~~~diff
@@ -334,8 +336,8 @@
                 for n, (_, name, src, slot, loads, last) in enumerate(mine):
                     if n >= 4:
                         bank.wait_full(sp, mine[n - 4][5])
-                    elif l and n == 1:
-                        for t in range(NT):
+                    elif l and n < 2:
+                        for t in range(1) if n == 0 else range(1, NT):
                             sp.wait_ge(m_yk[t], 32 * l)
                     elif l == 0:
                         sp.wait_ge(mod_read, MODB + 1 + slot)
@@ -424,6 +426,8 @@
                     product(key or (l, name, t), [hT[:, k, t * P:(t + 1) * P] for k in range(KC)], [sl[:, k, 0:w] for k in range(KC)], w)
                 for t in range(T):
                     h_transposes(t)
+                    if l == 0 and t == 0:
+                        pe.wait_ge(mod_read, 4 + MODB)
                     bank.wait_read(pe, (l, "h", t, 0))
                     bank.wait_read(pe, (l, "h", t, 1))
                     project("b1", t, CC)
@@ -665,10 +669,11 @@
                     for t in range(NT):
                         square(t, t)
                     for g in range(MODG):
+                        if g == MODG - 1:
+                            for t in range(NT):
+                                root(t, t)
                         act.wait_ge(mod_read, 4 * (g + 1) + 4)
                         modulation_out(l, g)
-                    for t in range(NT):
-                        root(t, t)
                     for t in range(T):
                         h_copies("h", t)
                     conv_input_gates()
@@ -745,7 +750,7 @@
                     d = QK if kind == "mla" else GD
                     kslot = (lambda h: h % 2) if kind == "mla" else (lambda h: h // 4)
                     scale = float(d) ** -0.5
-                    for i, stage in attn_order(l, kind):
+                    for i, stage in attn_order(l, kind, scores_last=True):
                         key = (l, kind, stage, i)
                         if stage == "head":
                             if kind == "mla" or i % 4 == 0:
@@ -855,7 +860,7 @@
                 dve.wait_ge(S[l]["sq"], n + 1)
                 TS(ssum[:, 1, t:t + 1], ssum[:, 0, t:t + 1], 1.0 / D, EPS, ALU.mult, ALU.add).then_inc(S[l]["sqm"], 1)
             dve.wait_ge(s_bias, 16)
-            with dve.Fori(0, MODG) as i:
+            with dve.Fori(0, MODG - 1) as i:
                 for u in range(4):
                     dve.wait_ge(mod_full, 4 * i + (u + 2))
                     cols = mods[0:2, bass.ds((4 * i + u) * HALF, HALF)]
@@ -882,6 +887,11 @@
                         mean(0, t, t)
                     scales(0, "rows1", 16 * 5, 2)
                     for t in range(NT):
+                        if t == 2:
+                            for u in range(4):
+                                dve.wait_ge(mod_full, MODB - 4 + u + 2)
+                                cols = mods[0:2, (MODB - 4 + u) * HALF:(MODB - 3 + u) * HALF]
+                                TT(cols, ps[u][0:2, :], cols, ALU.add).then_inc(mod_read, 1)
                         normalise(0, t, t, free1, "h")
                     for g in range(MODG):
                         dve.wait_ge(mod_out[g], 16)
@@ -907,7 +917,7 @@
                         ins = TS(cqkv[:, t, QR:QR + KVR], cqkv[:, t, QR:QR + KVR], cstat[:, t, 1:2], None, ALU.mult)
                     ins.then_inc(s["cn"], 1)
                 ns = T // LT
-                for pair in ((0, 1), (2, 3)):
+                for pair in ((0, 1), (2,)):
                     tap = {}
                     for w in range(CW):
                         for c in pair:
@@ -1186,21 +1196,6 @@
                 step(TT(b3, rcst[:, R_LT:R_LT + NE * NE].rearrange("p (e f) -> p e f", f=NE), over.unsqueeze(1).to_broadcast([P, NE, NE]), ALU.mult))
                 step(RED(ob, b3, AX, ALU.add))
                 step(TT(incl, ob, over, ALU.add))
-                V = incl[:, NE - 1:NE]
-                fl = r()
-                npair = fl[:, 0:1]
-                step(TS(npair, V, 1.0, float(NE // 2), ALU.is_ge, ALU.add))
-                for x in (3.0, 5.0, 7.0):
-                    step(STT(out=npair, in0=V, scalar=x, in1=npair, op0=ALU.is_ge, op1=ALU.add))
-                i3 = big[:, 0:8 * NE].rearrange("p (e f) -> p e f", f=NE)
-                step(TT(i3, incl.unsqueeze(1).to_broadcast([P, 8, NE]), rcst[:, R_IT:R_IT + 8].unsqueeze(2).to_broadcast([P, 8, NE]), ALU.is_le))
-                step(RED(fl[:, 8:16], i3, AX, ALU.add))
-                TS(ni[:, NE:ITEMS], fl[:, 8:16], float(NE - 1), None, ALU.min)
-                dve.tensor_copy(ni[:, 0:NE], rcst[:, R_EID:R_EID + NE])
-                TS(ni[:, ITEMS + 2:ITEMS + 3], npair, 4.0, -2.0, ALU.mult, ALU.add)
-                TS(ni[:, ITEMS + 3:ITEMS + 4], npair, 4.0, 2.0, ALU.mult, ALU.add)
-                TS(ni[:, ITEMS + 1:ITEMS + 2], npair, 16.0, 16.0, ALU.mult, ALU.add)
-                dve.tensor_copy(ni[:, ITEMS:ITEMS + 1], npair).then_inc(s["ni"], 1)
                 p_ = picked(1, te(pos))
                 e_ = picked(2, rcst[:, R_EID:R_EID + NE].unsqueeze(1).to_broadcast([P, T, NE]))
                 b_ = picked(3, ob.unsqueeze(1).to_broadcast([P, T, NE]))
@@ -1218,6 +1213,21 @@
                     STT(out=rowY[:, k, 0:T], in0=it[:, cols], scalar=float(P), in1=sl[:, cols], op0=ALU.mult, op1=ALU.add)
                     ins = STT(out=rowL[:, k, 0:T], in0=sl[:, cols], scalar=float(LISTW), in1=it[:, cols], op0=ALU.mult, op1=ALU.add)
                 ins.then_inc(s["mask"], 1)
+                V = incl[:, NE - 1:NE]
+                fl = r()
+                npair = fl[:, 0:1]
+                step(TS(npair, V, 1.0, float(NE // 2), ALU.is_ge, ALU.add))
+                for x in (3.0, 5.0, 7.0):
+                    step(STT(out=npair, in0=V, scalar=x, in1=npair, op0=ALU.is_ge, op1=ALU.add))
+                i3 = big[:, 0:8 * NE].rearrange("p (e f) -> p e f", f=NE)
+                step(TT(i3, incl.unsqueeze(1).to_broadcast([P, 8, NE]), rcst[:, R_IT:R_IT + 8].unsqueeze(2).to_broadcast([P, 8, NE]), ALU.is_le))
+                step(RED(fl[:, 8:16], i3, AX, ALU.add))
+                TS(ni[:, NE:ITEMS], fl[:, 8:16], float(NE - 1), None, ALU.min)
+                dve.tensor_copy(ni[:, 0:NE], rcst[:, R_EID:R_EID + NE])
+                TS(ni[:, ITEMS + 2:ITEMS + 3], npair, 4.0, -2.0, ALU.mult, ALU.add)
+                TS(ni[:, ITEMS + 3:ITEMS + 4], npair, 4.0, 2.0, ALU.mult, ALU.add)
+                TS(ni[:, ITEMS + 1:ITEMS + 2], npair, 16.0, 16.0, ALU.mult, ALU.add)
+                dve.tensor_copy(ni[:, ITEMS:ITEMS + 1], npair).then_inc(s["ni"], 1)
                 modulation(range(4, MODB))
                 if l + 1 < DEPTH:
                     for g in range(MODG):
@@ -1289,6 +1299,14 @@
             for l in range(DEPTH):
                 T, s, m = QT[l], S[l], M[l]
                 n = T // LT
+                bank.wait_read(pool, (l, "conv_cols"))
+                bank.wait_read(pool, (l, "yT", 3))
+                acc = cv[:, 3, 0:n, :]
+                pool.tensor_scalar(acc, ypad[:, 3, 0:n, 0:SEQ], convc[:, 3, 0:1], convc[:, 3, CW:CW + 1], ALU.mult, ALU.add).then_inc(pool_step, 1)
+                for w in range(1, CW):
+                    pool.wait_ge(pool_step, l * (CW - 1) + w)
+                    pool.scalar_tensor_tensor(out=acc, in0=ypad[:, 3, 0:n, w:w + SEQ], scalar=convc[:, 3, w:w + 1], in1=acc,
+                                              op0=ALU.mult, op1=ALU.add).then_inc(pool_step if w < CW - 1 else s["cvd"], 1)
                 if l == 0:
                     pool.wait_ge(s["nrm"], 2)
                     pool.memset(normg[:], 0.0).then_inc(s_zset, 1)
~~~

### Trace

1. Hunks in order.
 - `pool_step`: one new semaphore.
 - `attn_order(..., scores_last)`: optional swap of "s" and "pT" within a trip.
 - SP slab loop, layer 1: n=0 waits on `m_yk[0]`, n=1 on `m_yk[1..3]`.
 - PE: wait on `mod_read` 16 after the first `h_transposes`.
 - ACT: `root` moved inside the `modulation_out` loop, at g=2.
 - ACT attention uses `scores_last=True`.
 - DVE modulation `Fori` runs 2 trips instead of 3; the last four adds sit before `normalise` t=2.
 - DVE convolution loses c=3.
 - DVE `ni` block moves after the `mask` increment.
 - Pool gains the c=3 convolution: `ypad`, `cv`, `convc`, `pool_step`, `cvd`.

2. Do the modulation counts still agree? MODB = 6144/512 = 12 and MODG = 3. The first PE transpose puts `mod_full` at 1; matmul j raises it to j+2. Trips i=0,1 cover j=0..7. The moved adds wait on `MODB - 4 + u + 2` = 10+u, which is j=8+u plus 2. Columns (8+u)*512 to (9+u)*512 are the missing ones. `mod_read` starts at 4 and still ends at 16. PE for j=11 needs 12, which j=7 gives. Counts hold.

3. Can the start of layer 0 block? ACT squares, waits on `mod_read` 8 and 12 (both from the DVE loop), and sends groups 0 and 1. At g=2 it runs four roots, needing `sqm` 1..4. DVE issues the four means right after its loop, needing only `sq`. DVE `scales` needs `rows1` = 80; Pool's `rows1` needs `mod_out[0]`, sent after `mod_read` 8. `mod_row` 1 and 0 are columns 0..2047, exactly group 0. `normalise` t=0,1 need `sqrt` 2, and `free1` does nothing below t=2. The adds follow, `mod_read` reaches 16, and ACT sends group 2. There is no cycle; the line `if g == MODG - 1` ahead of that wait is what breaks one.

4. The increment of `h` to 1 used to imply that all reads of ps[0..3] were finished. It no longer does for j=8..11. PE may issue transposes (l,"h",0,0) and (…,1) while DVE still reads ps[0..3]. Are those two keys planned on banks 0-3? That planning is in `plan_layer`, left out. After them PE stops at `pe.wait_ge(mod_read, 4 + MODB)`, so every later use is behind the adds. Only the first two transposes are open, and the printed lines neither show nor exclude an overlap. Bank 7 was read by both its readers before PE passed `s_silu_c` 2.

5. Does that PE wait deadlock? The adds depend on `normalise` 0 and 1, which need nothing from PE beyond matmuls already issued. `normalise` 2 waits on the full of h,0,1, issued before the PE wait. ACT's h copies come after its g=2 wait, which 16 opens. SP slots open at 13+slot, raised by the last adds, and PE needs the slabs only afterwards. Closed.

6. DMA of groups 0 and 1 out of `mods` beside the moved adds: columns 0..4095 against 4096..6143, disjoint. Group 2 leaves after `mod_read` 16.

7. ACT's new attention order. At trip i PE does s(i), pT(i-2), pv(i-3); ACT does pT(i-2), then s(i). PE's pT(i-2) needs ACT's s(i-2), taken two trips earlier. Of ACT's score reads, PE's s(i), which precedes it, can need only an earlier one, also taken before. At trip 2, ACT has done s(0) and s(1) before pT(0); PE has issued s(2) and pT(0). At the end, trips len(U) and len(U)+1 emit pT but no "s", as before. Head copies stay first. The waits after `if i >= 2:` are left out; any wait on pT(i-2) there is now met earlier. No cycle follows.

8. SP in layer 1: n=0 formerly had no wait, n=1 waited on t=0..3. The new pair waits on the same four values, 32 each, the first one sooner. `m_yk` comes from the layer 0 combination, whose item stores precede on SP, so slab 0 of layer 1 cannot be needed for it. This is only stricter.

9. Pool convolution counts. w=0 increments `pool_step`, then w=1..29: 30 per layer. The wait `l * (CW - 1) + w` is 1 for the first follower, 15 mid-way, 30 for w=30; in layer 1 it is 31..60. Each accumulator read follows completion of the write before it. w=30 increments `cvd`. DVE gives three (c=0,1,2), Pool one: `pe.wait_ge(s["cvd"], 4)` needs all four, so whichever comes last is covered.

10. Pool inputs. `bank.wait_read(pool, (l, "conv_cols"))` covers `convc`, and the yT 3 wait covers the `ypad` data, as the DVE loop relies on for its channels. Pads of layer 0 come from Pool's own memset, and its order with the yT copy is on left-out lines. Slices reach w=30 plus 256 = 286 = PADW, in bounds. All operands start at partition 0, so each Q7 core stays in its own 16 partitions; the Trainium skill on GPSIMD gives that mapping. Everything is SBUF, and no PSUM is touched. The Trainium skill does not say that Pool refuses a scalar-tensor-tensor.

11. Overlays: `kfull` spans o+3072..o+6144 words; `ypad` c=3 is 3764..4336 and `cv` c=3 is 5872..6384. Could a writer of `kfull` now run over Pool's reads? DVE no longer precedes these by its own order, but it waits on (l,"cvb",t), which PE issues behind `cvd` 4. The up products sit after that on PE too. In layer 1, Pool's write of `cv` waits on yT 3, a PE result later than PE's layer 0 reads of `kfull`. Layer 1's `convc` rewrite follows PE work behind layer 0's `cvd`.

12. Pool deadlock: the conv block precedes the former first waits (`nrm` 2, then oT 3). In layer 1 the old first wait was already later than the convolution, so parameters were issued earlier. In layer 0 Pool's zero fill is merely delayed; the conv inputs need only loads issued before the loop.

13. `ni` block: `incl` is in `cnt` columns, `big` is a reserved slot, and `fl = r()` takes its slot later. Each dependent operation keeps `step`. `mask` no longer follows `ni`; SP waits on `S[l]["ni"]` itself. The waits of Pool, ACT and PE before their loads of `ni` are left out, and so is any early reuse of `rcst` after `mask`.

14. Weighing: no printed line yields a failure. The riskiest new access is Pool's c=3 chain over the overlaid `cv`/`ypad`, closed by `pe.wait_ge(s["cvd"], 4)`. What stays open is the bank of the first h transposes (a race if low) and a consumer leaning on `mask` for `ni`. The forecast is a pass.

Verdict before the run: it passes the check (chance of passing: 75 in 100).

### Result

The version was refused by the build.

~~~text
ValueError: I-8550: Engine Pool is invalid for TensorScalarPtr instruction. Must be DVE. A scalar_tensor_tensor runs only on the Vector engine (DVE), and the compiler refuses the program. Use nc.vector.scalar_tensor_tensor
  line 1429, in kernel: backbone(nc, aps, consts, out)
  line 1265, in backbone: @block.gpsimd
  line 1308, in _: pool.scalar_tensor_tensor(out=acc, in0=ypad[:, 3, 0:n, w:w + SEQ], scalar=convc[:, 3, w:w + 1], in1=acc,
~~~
--
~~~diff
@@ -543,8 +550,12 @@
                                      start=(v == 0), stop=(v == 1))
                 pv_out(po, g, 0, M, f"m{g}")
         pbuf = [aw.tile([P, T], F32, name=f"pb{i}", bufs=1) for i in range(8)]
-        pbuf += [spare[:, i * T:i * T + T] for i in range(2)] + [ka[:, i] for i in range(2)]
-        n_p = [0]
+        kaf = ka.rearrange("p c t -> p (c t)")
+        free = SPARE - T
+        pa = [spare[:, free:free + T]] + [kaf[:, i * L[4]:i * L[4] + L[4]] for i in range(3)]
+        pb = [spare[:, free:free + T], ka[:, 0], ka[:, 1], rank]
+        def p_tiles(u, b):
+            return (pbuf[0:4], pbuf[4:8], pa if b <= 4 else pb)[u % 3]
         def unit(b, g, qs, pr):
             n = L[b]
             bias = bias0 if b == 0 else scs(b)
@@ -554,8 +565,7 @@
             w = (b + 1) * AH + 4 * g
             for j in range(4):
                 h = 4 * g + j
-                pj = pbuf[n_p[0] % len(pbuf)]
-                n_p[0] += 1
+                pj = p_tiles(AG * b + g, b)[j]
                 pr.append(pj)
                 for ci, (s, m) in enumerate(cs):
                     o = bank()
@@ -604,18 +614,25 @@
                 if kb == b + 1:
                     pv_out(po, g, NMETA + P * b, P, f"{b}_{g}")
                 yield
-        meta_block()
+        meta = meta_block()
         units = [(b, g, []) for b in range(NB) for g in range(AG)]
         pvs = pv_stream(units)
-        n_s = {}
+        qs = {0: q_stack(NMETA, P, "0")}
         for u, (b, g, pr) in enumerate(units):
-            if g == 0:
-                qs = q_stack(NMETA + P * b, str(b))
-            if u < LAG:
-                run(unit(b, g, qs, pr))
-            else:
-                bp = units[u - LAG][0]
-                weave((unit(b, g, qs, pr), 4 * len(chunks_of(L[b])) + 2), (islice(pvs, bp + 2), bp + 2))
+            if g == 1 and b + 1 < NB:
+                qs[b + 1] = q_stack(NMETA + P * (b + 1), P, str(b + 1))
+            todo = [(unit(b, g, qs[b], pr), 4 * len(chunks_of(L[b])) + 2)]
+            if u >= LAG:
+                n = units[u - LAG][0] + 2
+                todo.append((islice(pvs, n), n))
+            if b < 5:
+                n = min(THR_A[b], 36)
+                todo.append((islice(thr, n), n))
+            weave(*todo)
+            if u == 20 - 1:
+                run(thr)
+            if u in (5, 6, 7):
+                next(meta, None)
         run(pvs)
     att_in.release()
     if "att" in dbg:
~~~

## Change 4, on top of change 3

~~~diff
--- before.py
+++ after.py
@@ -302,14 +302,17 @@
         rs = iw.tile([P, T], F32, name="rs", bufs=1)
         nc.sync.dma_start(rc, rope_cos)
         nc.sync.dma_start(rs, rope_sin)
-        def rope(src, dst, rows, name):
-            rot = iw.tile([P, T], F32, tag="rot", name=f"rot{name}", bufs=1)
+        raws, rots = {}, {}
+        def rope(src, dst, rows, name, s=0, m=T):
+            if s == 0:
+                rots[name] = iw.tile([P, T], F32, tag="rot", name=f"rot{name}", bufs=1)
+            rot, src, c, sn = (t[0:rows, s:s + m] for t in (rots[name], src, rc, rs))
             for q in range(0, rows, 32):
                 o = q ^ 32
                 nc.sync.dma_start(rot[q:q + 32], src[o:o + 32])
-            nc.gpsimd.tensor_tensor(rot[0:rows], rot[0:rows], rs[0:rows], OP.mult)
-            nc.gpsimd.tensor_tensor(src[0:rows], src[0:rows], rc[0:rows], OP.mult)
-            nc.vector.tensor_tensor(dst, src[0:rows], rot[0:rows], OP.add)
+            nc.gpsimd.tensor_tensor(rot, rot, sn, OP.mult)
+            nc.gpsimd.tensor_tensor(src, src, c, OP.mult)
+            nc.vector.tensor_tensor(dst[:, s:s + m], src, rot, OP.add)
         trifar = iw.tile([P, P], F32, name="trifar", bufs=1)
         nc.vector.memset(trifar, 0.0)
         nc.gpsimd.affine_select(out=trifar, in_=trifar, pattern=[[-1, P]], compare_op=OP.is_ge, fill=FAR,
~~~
...
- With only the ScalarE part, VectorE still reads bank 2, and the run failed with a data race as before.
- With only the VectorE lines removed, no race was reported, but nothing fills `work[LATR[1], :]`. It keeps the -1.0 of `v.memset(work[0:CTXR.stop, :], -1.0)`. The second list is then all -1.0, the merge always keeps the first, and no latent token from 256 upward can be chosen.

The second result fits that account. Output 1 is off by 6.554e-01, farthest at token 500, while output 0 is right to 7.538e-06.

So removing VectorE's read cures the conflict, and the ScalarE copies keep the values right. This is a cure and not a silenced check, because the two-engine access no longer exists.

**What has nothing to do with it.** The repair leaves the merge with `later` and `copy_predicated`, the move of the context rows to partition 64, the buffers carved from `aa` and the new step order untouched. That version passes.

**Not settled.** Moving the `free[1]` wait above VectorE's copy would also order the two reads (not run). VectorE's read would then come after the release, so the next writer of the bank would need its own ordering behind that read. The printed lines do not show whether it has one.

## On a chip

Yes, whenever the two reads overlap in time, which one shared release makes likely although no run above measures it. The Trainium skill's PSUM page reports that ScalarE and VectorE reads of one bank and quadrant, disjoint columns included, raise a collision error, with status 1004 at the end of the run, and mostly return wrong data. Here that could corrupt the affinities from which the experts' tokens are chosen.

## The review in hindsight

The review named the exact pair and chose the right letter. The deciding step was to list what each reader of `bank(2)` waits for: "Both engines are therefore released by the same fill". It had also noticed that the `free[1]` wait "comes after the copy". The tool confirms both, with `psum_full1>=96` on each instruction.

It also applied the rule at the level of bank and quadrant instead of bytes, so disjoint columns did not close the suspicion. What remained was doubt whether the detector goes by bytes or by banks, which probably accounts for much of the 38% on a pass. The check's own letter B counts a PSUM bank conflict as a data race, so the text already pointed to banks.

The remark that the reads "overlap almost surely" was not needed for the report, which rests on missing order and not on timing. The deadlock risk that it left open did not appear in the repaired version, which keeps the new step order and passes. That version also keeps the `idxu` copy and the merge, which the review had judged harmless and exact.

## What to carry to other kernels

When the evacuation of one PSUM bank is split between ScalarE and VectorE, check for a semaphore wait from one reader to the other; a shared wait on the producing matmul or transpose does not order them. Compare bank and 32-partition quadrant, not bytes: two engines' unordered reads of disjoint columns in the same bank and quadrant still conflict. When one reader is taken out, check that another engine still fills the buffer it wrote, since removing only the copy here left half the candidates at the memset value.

→ WORK REQUEST:
Look back at the entries above and repeat, unchanged, every line from the line holding "- SP slab loop, layer" through the line holding "- Pool gains".

→ EXERCISE SOLUTION:
 - SP slab loop, layer 1: n=0 waits on `m_yk[0]`, n=1 on `m_yk[1..3]`.
 - PE: wait on `mod_read` 16 after the first `h_transposes`.
 - ACT: `root` moved inside the `modulation_out` loop, at g=2.
 - ACT attention uses `scores_last=True`.
 - DVE modulation `Fori` runs 2 trips instead of 3; the last four adds sit before `normalise` t=2.
 - DVE convolution loses c=3.
 - DVE `ni` block moves after the `mask` increment.
 - Pool gains the c=3 convolution: `ypad`, `cv`, `convc`, `pool_step`, `cvd`.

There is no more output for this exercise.